Brief. The answer is a stretch of the material below, returned exactly: the line containing "N_GROUPS = 8", the line containing "def setup_inputs(seed: int", and all lines between.

Record set.
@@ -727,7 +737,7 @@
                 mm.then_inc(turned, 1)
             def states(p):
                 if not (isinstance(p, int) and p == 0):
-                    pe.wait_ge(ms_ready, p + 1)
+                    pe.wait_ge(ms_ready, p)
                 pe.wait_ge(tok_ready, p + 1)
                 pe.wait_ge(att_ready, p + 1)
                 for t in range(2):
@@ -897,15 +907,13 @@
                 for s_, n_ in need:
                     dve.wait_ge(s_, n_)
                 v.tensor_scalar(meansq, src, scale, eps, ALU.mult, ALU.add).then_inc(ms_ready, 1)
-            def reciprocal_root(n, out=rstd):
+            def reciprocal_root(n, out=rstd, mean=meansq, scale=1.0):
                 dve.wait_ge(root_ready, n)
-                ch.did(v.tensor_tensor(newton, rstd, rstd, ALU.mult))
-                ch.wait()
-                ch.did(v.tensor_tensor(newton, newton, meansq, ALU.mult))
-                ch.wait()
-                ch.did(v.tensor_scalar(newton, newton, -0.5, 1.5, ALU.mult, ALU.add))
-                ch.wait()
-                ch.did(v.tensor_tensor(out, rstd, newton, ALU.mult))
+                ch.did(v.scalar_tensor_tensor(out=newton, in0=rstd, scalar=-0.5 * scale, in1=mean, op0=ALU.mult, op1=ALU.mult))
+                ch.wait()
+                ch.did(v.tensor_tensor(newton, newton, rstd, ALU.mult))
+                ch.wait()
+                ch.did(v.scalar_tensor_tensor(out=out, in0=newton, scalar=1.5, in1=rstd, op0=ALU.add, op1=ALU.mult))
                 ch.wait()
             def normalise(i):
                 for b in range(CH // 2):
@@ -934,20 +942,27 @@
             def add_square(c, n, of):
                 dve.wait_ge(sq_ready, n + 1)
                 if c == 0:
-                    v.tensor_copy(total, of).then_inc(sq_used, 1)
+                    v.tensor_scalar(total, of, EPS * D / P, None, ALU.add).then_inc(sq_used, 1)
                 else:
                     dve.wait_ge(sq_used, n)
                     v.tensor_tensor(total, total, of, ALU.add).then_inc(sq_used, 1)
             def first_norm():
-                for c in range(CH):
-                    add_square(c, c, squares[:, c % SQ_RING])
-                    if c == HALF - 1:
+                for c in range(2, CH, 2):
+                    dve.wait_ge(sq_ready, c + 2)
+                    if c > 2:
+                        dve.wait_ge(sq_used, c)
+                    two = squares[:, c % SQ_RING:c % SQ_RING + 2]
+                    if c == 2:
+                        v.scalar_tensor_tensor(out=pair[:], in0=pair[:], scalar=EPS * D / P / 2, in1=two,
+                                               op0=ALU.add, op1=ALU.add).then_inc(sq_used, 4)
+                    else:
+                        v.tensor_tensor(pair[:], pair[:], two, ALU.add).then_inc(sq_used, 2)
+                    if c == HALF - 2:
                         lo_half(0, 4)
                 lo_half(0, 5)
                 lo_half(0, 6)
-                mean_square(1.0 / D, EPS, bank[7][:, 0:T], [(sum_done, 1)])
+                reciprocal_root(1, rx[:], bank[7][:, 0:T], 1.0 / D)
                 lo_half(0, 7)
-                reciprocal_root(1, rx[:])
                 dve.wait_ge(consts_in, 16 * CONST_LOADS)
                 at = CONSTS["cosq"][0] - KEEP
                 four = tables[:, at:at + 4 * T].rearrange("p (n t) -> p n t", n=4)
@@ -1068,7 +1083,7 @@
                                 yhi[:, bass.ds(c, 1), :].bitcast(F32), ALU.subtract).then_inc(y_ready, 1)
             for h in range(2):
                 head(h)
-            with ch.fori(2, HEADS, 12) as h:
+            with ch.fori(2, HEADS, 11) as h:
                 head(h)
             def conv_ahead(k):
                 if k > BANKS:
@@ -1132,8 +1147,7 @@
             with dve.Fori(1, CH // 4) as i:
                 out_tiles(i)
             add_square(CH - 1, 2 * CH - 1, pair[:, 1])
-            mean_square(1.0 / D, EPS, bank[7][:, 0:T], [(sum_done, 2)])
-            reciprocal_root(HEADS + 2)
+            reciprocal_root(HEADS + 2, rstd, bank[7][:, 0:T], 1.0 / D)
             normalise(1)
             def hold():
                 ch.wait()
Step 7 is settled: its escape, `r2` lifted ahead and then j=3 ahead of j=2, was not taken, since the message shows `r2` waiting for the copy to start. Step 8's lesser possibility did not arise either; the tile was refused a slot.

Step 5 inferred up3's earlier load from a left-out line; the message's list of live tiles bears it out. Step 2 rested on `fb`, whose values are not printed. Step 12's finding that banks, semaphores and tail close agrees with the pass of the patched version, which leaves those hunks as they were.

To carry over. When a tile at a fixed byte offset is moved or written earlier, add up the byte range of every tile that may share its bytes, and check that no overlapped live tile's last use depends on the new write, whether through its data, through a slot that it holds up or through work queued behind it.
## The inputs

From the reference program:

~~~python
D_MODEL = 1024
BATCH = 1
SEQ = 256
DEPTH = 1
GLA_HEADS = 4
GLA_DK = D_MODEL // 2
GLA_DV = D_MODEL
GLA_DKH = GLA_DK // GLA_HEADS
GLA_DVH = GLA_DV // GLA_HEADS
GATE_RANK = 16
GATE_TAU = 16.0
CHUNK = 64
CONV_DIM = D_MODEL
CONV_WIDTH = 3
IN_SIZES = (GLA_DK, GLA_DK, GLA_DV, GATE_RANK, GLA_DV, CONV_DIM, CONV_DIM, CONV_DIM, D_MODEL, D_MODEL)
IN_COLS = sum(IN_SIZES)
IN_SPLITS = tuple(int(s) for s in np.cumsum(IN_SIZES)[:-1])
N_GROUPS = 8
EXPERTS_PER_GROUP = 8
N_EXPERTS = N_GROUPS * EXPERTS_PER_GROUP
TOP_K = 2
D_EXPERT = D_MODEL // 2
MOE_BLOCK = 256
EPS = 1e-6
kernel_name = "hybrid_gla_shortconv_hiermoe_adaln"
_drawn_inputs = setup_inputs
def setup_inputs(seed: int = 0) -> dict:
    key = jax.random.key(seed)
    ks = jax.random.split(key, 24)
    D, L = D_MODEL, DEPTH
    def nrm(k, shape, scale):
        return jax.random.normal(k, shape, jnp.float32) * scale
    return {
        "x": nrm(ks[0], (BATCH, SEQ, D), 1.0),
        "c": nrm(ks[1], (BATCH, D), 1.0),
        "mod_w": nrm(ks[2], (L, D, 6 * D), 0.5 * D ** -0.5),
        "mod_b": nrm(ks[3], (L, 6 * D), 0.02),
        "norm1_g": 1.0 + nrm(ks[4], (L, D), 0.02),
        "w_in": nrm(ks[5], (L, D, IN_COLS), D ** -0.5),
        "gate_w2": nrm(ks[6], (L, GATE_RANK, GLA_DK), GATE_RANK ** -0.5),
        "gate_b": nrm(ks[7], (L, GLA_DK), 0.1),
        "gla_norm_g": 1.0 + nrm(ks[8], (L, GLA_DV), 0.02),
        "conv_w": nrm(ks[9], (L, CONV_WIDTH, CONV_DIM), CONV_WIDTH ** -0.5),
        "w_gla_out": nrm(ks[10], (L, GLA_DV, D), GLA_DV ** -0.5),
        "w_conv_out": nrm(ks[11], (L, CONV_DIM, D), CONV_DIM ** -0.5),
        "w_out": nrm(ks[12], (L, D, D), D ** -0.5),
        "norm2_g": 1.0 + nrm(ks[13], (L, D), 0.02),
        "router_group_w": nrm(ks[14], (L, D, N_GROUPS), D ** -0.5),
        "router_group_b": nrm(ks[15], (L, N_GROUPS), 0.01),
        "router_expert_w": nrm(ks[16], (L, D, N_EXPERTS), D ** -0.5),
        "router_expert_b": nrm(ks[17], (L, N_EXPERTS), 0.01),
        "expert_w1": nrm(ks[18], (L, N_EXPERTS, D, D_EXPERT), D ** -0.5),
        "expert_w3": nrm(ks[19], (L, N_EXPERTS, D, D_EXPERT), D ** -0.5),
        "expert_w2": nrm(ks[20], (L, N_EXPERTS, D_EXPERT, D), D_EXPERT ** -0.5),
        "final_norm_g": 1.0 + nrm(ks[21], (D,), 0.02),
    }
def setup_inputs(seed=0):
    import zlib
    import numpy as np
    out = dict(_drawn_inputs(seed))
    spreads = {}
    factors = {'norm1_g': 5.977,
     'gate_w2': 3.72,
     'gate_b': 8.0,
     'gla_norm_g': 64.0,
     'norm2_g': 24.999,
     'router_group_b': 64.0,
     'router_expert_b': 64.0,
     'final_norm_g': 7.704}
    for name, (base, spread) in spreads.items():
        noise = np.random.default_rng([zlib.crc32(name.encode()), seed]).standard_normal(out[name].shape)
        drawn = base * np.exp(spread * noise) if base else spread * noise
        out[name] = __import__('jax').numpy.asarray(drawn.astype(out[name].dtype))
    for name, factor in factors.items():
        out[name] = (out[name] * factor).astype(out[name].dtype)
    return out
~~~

Worked solution.
N_GROUPS = 8
EXPERTS_PER_GROUP = 8
N_EXPERTS = N_GROUPS * EXPERTS_PER_GROUP
TOP_K = 2
D_EXPERT = D_MODEL // 2
MOE_BLOCK = 256
EPS = 1e-6
kernel_name = "hybrid_gla_shortconv_hiermoe_adaln"
_drawn_inputs = setup_inputs
def setup_inputs(seed: int = 0) -> dict:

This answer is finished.